How to complete this task: Scan the records below. List lines holding "floor".

Records excerpted from a collection
______________________________

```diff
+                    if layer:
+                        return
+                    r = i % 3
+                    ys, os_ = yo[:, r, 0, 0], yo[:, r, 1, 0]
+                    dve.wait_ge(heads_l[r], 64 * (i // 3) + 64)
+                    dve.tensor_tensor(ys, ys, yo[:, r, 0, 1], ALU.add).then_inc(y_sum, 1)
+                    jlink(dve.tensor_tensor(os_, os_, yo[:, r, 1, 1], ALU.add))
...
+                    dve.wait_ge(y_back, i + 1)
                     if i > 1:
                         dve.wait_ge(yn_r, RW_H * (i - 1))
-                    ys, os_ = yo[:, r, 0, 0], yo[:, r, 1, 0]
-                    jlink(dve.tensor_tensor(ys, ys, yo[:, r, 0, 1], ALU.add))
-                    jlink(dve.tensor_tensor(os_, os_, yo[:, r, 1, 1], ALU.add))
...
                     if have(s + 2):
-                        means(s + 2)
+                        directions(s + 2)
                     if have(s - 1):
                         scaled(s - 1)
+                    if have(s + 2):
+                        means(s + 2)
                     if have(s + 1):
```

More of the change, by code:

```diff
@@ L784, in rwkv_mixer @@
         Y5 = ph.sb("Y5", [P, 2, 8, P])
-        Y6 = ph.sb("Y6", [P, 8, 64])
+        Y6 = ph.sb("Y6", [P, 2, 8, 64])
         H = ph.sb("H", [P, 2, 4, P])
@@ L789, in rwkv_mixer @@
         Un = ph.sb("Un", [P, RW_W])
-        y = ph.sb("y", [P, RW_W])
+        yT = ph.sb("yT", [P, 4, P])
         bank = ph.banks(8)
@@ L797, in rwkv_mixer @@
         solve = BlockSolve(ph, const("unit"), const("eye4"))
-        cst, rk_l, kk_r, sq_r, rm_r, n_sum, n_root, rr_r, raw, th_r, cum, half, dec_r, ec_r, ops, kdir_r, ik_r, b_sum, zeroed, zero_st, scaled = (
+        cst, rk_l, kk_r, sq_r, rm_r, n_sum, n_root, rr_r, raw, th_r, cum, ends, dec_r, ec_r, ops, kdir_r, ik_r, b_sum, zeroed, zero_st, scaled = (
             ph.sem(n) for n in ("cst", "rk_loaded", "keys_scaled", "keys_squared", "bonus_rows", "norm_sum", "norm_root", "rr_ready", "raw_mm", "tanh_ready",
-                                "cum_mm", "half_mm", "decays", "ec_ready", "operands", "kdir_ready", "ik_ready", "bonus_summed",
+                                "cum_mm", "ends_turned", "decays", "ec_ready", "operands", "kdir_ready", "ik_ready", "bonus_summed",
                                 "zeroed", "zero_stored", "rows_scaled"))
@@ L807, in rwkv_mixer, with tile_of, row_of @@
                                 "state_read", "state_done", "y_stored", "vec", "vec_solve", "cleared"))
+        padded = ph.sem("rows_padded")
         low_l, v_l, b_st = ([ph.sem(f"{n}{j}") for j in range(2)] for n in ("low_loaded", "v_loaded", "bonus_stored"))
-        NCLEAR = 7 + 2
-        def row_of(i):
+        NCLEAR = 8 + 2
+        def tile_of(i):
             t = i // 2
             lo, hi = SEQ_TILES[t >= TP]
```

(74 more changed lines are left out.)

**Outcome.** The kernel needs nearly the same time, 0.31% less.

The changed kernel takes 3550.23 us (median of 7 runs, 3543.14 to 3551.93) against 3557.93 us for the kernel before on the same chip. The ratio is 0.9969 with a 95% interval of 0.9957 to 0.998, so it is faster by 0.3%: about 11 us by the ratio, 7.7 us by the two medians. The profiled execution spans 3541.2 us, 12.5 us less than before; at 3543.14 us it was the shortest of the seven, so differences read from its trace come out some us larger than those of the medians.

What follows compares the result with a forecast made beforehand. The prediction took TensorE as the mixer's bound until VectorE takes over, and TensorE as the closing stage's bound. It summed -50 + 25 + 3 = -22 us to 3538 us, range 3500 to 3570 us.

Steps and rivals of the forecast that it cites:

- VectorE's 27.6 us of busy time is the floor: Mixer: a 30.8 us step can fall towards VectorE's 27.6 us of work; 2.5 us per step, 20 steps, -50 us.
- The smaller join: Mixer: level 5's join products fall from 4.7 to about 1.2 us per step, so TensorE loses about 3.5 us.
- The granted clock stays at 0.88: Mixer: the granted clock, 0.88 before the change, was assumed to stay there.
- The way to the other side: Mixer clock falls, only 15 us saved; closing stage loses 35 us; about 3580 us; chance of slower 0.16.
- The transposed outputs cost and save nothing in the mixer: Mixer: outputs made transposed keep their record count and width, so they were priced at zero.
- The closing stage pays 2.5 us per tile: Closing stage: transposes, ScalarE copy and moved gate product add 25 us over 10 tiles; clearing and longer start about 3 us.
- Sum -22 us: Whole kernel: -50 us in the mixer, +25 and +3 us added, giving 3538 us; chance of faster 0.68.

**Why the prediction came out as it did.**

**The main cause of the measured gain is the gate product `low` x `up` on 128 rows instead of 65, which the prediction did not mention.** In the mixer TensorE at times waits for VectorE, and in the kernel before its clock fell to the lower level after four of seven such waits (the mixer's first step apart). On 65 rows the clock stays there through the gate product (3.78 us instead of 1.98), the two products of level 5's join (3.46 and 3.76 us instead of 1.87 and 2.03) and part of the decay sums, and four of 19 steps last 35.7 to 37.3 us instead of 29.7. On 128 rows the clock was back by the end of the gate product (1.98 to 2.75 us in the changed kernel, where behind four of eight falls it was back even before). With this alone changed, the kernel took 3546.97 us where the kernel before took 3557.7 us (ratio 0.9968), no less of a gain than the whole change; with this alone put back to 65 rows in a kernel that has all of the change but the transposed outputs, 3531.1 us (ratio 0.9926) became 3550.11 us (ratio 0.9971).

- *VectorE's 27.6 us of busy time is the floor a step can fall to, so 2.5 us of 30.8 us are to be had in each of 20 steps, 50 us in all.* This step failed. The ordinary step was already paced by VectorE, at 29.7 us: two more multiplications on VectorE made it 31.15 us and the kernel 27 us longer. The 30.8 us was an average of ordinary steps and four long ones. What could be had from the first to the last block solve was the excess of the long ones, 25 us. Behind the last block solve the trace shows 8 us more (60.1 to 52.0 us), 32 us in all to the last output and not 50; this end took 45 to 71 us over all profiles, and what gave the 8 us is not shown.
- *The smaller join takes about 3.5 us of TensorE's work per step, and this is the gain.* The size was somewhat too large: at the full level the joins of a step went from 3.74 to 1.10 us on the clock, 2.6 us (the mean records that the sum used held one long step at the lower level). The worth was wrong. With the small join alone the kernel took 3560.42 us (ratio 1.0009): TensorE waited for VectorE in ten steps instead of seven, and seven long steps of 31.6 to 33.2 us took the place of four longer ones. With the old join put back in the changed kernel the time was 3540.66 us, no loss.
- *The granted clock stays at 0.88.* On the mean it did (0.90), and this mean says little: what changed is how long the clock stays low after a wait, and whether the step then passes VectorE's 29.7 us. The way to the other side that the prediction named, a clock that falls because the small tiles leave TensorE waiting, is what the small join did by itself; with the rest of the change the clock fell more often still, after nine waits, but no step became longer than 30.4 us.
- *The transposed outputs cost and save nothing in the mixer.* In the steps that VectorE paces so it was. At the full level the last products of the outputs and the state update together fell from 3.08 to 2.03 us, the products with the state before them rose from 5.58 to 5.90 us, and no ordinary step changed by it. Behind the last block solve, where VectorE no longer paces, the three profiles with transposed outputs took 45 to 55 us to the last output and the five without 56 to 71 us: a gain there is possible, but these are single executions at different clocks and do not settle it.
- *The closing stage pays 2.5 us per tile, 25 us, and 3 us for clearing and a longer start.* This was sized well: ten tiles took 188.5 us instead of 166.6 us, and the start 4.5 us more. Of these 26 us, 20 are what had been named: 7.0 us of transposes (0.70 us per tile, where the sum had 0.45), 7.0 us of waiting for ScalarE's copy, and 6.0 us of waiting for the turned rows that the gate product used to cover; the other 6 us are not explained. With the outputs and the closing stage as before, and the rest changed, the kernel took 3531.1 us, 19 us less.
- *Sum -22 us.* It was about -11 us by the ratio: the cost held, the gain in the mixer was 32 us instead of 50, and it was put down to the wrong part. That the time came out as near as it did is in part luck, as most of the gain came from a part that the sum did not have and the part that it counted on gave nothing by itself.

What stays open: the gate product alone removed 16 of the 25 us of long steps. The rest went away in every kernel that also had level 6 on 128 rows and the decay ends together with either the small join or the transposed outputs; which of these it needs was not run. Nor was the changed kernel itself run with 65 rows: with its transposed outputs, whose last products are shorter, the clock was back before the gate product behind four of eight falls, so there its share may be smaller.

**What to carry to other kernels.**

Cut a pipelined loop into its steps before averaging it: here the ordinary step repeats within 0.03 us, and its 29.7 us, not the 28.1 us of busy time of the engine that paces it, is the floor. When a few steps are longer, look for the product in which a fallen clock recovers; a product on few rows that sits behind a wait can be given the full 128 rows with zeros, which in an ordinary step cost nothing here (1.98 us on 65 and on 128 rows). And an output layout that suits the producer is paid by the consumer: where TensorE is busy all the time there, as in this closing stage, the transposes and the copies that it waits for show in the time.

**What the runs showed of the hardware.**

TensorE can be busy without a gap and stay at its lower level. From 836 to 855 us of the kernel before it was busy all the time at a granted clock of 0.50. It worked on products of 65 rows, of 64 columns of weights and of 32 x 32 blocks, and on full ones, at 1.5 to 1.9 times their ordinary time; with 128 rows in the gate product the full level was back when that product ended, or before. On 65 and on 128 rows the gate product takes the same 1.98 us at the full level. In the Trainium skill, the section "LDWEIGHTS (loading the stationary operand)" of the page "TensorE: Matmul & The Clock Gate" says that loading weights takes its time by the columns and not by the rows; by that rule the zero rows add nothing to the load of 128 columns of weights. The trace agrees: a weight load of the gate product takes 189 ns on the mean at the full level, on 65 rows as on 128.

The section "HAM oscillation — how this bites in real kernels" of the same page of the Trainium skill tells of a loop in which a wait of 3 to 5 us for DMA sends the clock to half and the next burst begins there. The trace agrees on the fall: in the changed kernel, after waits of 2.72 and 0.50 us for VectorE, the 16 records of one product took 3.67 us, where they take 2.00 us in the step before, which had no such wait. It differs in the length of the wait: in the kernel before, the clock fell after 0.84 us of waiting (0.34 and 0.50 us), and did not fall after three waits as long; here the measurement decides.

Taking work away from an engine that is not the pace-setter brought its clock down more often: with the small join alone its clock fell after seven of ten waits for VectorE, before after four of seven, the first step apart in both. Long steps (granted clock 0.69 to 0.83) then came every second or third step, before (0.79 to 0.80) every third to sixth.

______________________________

Written solution:
- VectorE's 27.6 us of busy time is the floor: Mixer: a 30.8 us step can fall towards VectorE's 27.6 us of work; 2.5 us per step, 20 steps, -50 us.
- *VectorE's 27.6 us of busy time is the floor a step can fall to, so 2.5 us of 30.8 us are to be had in each of 20 steps, 50 us in all.* This step failed. The ordinary step was already paced by VectorE, at 29.7 us: two more multiplications on VectorE made it 31.15 us and the kernel 27 us longer. The 30.8 us was an average of ordinary steps and four long ones. What could be had from the first to the last block solve was the excess of the long ones, 25 us. Behind the last block solve the trace shows 8 us more (60.1 to 52.0 us), 32 us in all to the last output and not 50; this end took 45 to 71 us over all profiles, and what gave the 8 us is not shown.
Cut a pipelined loop into its steps before averaging it: here the ordinary step repeats within 0.03 us, and its 29.7 us, not the 28.1 us of busy time of the engine that paces it, is the floor. When a few steps are longer, look for the product in which a fallen clock recovers; a product on few rows that sits behind a wait can be given the full 128 rows with zeros, which in an ordinary step cost nothing here (1.98 us on 65 and on 128 rows). And an output layout that suits the producer is paid by the consumer: where TensorE is busy all the time there, as in this closing stage, the transposes and the copies that it waits for show in the time.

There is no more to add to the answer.